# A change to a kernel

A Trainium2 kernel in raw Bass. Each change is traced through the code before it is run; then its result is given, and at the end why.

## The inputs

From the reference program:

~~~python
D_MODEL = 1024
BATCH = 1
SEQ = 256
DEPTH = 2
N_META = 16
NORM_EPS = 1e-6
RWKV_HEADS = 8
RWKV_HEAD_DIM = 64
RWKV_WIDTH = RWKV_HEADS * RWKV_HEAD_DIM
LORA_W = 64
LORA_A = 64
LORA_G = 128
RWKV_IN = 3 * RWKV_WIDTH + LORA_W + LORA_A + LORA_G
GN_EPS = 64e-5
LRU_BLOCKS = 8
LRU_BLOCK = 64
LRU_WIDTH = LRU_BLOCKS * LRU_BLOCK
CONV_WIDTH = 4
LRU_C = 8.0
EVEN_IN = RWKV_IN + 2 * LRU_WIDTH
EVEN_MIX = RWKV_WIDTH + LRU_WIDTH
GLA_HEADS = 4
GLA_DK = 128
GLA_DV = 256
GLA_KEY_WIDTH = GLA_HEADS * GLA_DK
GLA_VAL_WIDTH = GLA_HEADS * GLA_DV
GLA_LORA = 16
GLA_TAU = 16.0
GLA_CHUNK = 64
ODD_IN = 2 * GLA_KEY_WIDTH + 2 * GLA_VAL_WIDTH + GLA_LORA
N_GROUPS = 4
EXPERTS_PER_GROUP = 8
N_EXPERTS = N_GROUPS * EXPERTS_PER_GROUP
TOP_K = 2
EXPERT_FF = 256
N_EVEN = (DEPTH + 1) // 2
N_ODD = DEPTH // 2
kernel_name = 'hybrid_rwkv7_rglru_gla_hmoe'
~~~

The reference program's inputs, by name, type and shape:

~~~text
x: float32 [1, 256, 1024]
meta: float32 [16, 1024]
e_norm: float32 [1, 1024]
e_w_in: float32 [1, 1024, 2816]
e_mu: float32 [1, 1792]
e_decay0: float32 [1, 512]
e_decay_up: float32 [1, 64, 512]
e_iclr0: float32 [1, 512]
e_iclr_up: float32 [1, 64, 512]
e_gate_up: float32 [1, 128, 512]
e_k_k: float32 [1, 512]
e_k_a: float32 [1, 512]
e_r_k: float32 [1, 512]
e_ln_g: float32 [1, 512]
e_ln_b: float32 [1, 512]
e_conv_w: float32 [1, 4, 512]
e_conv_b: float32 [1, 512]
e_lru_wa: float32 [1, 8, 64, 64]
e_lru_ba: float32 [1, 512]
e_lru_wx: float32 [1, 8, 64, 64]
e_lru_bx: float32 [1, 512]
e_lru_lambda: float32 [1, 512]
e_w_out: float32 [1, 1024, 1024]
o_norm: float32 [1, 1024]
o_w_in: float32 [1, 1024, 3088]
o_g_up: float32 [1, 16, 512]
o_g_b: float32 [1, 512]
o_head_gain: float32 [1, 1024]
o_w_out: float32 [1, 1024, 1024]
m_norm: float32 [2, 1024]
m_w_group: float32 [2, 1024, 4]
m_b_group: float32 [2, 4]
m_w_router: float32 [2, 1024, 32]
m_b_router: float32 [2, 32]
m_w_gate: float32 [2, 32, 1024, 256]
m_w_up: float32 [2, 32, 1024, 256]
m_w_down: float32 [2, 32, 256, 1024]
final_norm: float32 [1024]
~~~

__________

- TO DO -
The reply should consist solely of the lines of the data, exact, from the opening line through the line with "e_lru_wa: float32 [1, 8, 64, 64]", inclusive.

- RESULT OF THE TASK -
# A change to a kernel

A Trainium2 kernel in raw Bass. Each change is traced through the code before it is run; then its result is given, and at the end why.

## The inputs

From the reference program:

~~~python
D_MODEL = 1024
BATCH = 1
SEQ = 256
DEPTH = 2
N_META = 16
NORM_EPS = 1e-6
RWKV_HEADS = 8
RWKV_HEAD_DIM = 64
RWKV_WIDTH = RWKV_HEADS * RWKV_HEAD_DIM
LORA_W = 64
LORA_A = 64
LORA_G = 128
RWKV_IN = 3 * RWKV_WIDTH + LORA_W + LORA_A + LORA_G
GN_EPS = 64e-5
LRU_BLOCKS = 8
LRU_BLOCK = 64
LRU_WIDTH = LRU_BLOCKS * LRU_BLOCK
CONV_WIDTH = 4
LRU_C = 8.0
EVEN_IN = RWKV_IN + 2 * LRU_WIDTH
EVEN_MIX = RWKV_WIDTH + LRU_WIDTH
GLA_HEADS = 4
GLA_DK = 128
GLA_DV = 256
GLA_KEY_WIDTH = GLA_HEADS * GLA_DK
GLA_VAL_WIDTH = GLA_HEADS * GLA_DV
GLA_LORA = 16
GLA_TAU = 16.0
GLA_CHUNK = 64
ODD_IN = 2 * GLA_KEY_WIDTH + 2 * GLA_VAL_WIDTH + GLA_LORA
N_GROUPS = 4
EXPERTS_PER_GROUP = 8
N_EXPERTS = N_GROUPS * EXPERTS_PER_GROUP
TOP_K = 2
EXPERT_FF = 256
N_EVEN = (DEPTH + 1) // 2
N_ODD = DEPTH // 2
kernel_name = 'hybrid_rwkv7_rglru_gla_hmoe'
~~~

The reference program's inputs, by name, type and shape:

~~~text
x: float32 [1, 256, 1024]
meta: float32 [16, 1024]
e_norm: float32 [1, 1024]
e_w_in: float32 [1, 1024, 2816]
e_mu: float32 [1, 1792]
e_decay0: float32 [1, 512]
e_decay_up: float32 [1, 64, 512]
e_iclr0: float32 [1, 512]
e_iclr_up: float32 [1, 64, 512]
e_gate_up: float32 [1, 128, 512]
e_k_k: float32 [1, 512]
e_k_a: float32 [1, 512]
e_r_k: float32 [1, 512]
e_ln_g: float32 [1, 512]
e_ln_b: float32 [1, 512]
e_conv_w: float32 [1, 4, 512]
e_conv_b: float32 [1, 512]
e_lru_wa: float32 [1, 8, 64, 64]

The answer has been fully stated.